Content starts

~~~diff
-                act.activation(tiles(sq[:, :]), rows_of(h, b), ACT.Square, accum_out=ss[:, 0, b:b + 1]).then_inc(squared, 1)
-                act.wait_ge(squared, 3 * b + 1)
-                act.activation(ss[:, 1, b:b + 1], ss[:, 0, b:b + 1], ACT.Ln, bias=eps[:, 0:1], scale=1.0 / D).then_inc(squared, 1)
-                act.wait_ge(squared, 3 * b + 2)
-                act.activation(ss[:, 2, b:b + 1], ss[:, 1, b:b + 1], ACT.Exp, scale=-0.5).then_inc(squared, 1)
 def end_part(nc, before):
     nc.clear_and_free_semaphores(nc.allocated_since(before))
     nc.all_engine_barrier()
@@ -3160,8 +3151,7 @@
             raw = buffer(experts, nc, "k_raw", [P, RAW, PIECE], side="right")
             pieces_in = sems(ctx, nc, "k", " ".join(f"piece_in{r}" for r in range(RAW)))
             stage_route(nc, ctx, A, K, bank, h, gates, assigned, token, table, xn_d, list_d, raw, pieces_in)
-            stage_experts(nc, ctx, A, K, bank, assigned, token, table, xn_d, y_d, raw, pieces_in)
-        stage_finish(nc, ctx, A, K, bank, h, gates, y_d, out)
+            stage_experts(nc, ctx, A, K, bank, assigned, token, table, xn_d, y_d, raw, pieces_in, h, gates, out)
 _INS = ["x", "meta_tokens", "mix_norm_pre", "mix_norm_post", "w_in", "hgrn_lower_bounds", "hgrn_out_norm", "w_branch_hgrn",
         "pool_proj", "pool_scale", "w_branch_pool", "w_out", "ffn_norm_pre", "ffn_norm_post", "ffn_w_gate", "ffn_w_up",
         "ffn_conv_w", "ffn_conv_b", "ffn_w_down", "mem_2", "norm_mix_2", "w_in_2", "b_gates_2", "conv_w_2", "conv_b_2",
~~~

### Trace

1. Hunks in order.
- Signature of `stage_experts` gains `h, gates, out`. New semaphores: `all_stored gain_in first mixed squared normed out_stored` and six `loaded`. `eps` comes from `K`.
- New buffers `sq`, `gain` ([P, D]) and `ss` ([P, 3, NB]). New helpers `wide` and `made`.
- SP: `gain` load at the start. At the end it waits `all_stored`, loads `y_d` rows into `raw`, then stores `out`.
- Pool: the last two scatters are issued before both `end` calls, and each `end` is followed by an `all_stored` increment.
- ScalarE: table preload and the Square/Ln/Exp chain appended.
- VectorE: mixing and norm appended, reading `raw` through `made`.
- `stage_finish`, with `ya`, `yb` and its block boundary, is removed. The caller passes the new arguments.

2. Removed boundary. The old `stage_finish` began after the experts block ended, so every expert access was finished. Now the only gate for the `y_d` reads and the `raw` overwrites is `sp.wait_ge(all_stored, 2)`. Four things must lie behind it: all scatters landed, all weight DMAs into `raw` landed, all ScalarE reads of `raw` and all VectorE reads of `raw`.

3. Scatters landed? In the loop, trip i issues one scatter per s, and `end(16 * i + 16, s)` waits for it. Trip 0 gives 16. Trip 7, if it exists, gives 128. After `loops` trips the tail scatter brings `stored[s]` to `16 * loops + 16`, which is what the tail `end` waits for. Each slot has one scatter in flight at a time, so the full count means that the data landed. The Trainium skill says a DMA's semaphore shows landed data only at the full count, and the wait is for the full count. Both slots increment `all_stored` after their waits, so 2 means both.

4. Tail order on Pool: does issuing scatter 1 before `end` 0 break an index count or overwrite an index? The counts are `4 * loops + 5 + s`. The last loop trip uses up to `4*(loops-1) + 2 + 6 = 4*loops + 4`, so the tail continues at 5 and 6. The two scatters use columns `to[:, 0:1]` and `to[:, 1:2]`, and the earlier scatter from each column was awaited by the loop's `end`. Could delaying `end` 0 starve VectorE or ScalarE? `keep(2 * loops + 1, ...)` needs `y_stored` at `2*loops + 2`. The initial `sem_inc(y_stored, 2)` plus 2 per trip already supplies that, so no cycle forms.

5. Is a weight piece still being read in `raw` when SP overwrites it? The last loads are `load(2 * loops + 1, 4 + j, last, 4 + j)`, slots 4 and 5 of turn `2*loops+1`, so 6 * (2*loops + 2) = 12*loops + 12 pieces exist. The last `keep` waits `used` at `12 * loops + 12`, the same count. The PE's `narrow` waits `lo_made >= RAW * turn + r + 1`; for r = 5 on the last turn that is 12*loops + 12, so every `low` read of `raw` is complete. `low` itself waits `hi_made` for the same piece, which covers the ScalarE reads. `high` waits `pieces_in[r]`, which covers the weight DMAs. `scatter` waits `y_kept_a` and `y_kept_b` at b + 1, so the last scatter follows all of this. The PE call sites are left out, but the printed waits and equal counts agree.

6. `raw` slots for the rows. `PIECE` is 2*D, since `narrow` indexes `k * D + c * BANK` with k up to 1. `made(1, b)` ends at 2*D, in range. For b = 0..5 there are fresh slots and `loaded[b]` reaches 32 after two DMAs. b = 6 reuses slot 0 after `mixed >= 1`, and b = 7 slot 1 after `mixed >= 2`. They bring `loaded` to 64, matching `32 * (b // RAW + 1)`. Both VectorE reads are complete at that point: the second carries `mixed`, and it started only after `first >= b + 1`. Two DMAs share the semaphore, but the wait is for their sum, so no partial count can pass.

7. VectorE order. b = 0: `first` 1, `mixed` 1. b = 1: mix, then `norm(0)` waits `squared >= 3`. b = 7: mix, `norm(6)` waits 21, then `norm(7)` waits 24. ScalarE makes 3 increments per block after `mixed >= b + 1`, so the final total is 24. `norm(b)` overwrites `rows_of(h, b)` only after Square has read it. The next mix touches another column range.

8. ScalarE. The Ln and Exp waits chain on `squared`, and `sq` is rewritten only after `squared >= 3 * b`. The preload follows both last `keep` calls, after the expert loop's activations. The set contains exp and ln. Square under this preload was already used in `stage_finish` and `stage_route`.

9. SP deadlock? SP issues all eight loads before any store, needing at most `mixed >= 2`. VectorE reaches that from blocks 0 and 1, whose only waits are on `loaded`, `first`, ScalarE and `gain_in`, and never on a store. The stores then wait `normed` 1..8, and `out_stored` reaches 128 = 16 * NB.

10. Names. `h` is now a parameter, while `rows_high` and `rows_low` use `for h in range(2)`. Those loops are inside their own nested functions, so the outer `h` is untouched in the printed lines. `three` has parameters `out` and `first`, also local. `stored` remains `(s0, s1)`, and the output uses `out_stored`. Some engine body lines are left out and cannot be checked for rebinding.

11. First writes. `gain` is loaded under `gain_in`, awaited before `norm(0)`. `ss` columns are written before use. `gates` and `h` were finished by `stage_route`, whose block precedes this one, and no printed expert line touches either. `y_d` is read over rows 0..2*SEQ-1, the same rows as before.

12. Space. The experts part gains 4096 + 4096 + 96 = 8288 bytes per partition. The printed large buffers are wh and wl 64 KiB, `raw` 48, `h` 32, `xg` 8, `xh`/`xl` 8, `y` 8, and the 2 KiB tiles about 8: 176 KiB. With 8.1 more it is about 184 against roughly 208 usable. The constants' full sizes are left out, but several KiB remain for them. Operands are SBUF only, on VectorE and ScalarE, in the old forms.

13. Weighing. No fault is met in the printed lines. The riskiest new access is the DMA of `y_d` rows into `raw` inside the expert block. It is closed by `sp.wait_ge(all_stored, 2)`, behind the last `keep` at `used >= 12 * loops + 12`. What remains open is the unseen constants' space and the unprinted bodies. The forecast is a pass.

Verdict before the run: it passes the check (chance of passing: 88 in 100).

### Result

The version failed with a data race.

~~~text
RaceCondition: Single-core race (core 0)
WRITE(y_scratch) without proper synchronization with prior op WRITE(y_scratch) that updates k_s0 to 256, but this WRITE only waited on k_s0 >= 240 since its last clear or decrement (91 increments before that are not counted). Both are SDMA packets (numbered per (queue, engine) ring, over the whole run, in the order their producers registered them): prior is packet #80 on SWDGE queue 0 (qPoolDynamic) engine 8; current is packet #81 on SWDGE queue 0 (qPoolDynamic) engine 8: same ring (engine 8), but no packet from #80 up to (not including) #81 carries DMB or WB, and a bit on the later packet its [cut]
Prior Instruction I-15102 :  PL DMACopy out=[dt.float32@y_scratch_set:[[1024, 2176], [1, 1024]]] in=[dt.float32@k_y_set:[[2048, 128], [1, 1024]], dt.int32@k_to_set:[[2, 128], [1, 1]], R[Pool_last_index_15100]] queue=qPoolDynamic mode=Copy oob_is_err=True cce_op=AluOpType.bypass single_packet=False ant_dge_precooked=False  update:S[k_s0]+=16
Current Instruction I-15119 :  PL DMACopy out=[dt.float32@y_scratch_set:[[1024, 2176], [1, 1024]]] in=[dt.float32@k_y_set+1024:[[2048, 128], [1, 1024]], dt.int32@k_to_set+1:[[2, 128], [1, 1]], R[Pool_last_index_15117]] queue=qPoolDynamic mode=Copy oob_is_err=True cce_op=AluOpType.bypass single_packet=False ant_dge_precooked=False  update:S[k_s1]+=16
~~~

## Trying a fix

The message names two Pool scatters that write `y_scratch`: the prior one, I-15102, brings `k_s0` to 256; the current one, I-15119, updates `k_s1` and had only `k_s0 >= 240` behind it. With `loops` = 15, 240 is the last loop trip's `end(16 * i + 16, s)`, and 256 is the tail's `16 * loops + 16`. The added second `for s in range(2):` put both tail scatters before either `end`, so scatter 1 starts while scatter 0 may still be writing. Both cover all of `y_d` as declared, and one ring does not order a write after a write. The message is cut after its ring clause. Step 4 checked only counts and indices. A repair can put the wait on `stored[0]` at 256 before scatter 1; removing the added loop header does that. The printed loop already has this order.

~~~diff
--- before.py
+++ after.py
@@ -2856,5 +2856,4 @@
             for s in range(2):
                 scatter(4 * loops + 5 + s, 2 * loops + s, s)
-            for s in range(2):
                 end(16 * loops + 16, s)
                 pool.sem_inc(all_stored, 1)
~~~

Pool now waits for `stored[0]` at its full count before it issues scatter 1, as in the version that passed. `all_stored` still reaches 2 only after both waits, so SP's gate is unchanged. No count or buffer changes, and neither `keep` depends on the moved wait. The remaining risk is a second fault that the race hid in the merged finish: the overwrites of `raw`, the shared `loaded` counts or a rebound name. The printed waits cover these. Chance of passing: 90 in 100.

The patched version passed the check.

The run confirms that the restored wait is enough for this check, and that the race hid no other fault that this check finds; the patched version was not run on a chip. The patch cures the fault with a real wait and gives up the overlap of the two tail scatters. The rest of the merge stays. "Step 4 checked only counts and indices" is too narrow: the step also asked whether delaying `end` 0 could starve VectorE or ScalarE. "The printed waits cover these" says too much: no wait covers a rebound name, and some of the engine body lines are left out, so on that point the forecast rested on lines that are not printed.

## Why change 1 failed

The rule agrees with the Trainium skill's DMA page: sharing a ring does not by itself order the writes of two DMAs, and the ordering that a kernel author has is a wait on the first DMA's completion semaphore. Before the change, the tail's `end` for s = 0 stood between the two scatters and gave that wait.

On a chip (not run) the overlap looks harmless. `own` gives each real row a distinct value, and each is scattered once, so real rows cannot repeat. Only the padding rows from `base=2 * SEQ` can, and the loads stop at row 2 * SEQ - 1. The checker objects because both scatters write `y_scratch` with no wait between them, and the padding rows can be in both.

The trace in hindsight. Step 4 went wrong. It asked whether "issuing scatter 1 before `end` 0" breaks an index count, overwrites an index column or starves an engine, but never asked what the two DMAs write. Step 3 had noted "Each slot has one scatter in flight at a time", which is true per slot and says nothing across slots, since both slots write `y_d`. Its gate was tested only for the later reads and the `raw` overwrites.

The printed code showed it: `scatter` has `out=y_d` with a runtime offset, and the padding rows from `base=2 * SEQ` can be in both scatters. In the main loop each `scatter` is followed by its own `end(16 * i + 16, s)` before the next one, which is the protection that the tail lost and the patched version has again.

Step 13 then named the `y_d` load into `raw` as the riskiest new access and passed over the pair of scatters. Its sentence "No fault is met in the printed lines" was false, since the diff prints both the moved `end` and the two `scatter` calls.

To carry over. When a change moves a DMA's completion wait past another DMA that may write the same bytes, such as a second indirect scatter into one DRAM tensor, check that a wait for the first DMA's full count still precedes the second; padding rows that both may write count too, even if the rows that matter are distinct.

Content ends

* Directions:
Leave out every line above except those from the line with "1. Hunks in order." up to and including the line with "- VectorE: mixing", and copy those exactly.

* Solution to this problem:
1. Hunks in order.
- Signature of `stage_experts` gains `h, gates, out`. New semaphores: `all_stored gain_in first mixed squared normed out_stored` and six `loaded`. `eps` comes from `K`.
- New buffers `sq`, `gain` ([P, D]) and `ss` ([P, 3, NB]). New helpers `wide` and `made`.
- SP: `gain` load at the start. At the end it waits `all_stored`, loads `y_d` rows into `raw`, then stores `out`.
- Pool: the last two scatters are issued before both `end` calls, and each `end` is followed by an `all_stored` increment.
- ScalarE: table preload and the Square/Ln/Exp chain appended.
- VectorE: mixing and norm appended, reading `raw` through `made`.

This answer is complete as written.